Supplied entries
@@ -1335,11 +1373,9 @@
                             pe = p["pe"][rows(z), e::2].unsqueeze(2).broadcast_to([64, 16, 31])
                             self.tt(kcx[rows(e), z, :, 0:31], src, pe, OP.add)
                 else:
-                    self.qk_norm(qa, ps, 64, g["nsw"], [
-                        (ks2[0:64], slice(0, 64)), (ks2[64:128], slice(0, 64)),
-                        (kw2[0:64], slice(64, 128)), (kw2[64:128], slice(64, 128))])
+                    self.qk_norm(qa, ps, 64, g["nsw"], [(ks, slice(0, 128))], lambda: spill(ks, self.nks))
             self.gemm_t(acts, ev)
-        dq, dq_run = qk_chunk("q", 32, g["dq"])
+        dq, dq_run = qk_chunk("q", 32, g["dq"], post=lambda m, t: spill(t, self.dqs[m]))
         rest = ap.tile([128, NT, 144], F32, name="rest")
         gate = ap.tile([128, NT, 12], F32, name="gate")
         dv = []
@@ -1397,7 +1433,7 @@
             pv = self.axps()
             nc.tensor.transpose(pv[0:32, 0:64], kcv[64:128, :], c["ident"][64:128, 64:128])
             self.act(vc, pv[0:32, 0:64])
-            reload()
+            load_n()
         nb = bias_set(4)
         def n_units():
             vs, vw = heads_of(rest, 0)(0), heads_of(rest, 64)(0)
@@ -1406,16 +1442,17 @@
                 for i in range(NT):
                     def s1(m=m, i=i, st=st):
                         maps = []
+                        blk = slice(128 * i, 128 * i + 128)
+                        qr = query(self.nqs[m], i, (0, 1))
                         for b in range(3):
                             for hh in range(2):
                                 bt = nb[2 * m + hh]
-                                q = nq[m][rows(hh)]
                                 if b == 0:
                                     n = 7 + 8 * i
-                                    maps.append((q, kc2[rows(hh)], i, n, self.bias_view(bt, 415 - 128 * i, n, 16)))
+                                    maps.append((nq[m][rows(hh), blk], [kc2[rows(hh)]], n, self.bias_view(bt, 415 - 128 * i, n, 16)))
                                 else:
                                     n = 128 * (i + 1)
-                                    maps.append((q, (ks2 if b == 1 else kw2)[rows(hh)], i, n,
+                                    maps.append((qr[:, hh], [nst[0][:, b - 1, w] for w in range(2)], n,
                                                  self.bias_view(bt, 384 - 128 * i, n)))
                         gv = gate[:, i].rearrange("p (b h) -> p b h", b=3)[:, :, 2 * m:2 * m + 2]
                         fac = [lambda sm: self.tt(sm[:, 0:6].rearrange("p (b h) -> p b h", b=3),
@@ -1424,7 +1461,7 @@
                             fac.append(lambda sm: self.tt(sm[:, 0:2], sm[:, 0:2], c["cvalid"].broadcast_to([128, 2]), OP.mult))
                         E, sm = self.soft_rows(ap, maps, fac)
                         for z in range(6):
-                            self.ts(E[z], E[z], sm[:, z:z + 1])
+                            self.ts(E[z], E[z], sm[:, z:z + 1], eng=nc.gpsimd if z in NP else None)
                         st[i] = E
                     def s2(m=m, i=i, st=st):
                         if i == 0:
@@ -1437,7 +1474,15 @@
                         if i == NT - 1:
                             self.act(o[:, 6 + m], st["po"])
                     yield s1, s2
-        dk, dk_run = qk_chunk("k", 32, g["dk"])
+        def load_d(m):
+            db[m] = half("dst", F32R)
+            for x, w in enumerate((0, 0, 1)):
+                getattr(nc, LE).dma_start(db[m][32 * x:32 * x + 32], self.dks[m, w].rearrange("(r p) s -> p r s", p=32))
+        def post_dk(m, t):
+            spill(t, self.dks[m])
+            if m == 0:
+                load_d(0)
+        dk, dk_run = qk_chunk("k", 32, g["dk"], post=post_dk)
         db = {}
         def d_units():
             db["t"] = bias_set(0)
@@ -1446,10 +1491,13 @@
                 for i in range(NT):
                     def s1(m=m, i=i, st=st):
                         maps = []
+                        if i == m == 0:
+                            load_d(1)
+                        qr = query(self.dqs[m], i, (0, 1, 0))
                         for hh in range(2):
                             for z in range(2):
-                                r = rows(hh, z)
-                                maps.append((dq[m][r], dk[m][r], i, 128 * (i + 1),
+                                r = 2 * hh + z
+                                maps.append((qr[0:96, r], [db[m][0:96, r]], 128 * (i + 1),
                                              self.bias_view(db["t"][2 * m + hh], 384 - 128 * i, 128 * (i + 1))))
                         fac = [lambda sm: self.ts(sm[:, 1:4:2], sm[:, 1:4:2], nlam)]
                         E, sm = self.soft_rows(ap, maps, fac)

How to complete this task
From the records, copy out each line that includes the string "tile".

Your response
         rest = ap.tile([128, NT, 144], F32, name="rest")
         gate = ap.tile([128, NT, 12], F32, name="gate")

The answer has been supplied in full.